Work instruction: Using the data that follows, return exactly the lines from the one that contains "first + 4))" through the one that contains "load_kb(0, 0)", ends included.

=== Material for this task ===

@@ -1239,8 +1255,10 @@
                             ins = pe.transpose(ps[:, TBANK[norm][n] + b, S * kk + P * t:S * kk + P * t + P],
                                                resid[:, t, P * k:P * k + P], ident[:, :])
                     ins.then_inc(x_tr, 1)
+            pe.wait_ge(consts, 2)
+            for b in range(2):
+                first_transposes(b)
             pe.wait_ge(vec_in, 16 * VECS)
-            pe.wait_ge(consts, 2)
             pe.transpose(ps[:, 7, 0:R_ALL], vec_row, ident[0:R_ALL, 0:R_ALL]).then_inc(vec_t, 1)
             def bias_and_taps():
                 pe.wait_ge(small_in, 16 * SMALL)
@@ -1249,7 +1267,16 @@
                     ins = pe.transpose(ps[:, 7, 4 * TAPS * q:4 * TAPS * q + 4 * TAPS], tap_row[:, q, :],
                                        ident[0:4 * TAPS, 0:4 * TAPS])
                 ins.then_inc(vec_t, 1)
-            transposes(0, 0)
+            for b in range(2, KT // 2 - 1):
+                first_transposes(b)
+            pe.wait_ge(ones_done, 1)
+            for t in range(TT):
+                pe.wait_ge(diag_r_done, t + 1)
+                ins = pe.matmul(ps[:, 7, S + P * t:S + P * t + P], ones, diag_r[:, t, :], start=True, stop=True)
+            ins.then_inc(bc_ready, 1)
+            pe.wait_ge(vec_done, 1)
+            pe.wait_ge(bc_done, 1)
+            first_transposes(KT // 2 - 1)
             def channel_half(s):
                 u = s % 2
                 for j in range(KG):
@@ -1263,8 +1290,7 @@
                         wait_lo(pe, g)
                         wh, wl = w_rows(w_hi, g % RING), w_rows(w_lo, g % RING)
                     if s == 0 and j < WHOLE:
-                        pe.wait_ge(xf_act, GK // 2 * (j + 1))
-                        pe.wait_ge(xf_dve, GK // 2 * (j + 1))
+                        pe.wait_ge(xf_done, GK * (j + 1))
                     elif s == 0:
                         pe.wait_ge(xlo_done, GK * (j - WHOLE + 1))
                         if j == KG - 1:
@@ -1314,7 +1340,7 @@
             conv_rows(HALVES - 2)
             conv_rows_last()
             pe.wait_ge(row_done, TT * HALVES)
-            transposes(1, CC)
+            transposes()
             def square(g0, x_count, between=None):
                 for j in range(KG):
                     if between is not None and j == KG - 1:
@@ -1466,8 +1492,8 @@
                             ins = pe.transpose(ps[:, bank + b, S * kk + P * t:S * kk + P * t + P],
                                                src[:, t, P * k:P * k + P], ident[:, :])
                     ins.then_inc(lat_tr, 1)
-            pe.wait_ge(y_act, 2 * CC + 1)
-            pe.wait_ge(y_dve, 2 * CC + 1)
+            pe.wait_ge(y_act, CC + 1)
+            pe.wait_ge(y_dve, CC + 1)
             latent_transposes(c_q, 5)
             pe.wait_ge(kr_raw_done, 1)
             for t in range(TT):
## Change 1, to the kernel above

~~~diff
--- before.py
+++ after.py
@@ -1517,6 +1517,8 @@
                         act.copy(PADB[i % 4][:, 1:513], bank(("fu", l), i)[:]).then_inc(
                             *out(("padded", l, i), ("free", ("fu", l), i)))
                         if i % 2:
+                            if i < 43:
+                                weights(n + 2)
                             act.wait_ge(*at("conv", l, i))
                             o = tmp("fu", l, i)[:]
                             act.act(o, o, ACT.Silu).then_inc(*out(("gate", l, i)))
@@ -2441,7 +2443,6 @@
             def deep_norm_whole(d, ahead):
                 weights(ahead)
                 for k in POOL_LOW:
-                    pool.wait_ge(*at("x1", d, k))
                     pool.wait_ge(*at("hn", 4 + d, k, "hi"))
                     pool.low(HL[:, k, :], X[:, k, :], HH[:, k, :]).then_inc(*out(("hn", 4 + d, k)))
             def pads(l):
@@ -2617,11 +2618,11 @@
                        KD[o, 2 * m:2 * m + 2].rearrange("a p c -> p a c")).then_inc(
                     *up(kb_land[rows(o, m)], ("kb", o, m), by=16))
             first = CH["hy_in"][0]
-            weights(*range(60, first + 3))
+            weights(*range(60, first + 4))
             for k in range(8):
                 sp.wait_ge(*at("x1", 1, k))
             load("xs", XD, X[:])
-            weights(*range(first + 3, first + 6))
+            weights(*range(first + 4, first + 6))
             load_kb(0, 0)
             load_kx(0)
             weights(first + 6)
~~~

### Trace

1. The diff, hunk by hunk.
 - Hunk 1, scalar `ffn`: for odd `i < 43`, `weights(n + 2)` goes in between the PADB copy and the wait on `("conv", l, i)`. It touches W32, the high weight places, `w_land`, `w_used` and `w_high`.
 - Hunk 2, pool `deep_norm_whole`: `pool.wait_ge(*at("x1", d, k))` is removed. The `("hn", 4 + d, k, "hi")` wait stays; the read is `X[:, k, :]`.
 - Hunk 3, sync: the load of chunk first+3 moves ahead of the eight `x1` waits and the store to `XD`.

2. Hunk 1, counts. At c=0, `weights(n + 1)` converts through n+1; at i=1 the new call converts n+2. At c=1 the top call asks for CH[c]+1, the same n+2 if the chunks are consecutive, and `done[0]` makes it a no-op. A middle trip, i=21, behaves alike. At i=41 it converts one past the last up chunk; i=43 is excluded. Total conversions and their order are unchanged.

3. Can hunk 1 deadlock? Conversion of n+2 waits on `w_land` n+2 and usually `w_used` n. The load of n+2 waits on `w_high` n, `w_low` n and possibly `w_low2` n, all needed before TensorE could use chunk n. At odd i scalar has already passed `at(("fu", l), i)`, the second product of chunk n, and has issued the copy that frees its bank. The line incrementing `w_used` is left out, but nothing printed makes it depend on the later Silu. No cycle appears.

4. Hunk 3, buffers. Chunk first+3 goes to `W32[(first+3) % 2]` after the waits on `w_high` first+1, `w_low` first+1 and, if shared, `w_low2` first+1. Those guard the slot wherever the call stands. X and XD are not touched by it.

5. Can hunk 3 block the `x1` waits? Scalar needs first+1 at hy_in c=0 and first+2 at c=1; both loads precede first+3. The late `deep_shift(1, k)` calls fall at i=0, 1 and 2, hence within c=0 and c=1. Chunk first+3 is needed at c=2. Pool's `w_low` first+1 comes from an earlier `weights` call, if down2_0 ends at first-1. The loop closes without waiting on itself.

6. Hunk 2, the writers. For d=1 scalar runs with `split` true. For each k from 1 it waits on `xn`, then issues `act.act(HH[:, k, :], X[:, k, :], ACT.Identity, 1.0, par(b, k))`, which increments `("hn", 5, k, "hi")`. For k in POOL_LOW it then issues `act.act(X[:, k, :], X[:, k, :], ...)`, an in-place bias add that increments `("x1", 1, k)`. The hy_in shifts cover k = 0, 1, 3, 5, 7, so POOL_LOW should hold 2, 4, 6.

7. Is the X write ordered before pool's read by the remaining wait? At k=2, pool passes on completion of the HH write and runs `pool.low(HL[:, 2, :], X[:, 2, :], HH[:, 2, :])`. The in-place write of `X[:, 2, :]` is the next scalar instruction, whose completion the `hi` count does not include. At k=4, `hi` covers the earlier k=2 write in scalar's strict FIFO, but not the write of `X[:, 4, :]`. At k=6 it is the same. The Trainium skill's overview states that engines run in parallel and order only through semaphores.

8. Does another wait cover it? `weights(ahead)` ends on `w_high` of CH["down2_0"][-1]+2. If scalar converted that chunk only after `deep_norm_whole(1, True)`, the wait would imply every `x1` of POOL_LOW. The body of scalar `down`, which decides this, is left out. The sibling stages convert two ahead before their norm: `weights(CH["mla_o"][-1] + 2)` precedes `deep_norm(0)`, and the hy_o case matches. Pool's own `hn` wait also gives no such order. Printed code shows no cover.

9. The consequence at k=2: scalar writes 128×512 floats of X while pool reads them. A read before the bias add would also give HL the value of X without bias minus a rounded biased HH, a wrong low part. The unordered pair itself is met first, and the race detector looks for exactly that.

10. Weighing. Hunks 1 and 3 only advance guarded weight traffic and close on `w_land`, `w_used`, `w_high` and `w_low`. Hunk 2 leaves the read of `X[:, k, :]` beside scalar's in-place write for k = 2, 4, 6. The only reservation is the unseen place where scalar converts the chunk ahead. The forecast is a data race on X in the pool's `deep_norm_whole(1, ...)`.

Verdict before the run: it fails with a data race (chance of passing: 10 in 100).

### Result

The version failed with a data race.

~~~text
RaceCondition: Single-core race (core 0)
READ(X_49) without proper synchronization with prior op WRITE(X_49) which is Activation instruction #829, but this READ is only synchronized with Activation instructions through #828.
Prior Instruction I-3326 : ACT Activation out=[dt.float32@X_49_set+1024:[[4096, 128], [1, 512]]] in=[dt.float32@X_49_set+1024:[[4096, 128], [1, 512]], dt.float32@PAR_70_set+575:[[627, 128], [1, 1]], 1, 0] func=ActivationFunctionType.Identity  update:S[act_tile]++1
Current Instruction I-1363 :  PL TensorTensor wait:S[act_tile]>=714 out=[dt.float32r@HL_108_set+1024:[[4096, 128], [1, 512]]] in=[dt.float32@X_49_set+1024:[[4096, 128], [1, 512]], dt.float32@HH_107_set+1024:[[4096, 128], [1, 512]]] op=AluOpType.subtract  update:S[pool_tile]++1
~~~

===

Result below:
+            weights(*range(60, first + 4))
             for k in range(8):
                 sp.wait_ge(*at("x1", 1, k))
             load("xs", XD, X[:])
-            weights(*range(first + 3, first + 6))
+            weights(*range(first + 4, first + 6))
             load_kb(0, 0)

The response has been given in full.